## Task description
Reproduce exactly the lines of the material beneath, from the line that contains "waits for gate" to the line that contains "2. Do the piece", both included, and no other lines.

## Given records
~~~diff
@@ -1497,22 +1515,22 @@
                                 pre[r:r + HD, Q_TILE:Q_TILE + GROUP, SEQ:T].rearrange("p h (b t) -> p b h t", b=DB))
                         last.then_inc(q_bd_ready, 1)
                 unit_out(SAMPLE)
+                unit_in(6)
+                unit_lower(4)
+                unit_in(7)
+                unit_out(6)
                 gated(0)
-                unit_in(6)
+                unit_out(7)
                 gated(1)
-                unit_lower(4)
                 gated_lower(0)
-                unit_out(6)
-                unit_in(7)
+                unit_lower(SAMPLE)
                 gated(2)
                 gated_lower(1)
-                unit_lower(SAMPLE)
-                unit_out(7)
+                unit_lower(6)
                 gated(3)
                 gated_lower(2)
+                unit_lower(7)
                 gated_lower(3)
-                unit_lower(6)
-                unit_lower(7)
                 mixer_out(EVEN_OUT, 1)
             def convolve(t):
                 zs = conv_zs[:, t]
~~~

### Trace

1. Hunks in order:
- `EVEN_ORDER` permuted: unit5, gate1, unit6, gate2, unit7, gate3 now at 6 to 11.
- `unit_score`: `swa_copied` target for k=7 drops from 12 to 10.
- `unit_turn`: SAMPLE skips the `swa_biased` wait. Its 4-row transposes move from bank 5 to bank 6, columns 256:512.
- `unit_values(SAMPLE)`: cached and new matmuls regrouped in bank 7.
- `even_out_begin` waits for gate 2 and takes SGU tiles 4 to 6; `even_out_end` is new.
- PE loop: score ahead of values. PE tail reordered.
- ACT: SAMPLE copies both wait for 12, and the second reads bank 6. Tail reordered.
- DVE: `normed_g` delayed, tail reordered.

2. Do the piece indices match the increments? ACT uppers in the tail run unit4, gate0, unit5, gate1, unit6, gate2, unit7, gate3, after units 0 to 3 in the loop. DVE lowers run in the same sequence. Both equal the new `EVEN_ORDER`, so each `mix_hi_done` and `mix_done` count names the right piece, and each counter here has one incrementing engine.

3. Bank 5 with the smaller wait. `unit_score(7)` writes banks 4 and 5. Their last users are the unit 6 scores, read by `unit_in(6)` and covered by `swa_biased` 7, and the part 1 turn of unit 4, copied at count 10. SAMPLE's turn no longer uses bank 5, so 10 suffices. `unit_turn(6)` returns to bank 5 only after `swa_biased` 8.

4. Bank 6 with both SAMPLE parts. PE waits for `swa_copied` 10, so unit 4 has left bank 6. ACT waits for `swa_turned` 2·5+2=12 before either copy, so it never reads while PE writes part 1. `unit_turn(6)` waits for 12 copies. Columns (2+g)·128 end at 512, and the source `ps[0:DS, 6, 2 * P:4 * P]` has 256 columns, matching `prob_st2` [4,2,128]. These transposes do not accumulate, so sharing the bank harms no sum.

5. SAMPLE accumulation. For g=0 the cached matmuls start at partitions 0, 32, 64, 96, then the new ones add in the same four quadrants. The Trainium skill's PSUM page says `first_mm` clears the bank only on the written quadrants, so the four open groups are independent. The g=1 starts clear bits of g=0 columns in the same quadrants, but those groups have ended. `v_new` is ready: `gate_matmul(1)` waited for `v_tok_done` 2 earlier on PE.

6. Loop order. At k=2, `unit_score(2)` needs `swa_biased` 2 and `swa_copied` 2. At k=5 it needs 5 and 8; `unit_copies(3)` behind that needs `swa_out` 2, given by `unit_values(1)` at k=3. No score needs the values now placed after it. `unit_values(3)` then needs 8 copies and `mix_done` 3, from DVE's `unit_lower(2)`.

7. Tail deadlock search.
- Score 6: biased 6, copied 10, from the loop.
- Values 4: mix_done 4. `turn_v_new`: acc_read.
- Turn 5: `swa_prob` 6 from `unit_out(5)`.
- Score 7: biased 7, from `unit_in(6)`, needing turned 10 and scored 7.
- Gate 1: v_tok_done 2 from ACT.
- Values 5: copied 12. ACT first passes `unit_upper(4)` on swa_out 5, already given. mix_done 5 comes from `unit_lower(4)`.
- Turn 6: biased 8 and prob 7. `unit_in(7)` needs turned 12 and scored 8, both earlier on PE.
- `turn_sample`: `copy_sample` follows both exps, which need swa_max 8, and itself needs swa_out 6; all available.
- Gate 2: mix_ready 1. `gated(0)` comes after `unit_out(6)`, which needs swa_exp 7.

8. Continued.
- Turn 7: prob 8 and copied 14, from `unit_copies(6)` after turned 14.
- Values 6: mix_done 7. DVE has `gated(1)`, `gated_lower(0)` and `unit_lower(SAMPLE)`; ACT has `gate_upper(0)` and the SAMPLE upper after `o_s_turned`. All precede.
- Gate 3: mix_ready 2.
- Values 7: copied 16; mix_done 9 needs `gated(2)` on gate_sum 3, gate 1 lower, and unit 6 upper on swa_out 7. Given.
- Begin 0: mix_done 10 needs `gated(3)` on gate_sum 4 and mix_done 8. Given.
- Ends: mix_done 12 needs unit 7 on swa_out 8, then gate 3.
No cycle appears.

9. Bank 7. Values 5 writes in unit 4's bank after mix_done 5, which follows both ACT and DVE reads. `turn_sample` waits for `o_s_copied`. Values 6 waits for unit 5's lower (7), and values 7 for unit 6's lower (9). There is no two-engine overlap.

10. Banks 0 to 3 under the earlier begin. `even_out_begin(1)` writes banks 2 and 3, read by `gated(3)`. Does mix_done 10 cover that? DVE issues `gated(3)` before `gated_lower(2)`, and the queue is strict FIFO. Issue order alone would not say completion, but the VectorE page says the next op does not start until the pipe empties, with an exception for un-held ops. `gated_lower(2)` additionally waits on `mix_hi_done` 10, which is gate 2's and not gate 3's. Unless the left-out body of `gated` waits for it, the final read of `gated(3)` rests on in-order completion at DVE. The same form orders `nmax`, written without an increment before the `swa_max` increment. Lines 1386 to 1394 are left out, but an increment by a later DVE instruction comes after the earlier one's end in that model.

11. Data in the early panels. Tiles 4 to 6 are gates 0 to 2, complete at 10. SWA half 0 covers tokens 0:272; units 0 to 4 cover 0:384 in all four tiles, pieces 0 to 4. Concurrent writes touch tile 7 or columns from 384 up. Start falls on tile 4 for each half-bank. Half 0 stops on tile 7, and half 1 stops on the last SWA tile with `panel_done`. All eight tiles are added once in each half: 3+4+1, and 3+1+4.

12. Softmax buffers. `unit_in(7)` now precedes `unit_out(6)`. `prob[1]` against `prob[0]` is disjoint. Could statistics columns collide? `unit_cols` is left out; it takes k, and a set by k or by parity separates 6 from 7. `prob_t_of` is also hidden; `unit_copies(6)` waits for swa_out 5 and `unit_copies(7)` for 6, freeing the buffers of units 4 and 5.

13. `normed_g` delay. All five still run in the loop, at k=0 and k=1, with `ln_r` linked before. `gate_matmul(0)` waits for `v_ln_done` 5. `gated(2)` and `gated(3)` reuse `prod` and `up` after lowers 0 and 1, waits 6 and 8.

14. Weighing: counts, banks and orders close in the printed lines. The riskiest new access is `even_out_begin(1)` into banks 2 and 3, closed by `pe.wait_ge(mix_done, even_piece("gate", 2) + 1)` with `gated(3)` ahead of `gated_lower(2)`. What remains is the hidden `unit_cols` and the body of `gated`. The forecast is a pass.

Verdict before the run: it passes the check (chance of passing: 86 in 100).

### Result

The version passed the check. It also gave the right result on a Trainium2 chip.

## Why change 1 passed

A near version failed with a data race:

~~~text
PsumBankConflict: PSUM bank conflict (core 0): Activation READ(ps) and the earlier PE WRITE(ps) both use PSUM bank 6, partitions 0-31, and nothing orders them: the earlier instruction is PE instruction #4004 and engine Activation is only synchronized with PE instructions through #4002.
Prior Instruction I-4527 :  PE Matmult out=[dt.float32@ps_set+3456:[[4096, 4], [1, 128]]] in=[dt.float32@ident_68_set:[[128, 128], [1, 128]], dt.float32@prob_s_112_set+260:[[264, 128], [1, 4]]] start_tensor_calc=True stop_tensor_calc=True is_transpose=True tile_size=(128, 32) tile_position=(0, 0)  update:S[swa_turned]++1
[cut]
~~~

## Answer to this problem
- `even_out_begin` waits for gate 2 and takes SGU tiles 4 to 6; `even_out_end` is new.
- PE loop: score ahead of values. PE tail reordered.
- ACT: SAMPLE copies both wait for 12, and the second reads bank 6. Tail reordered.
- DVE: `normed_g` delayed, tail reordered.

2. Do the piece indices match the increments? ACT uppers in the tail run unit4, gate0, unit5, gate1, unit6, gate2, unit7, gate3, after units 0 to 3 in the loop. DVE lowers run in the same sequence. Both equal the new `EVEN_ORDER`, so each `mix_hi_done` and `mix_done` count names the right piece, and each counter here has one incrementing engine.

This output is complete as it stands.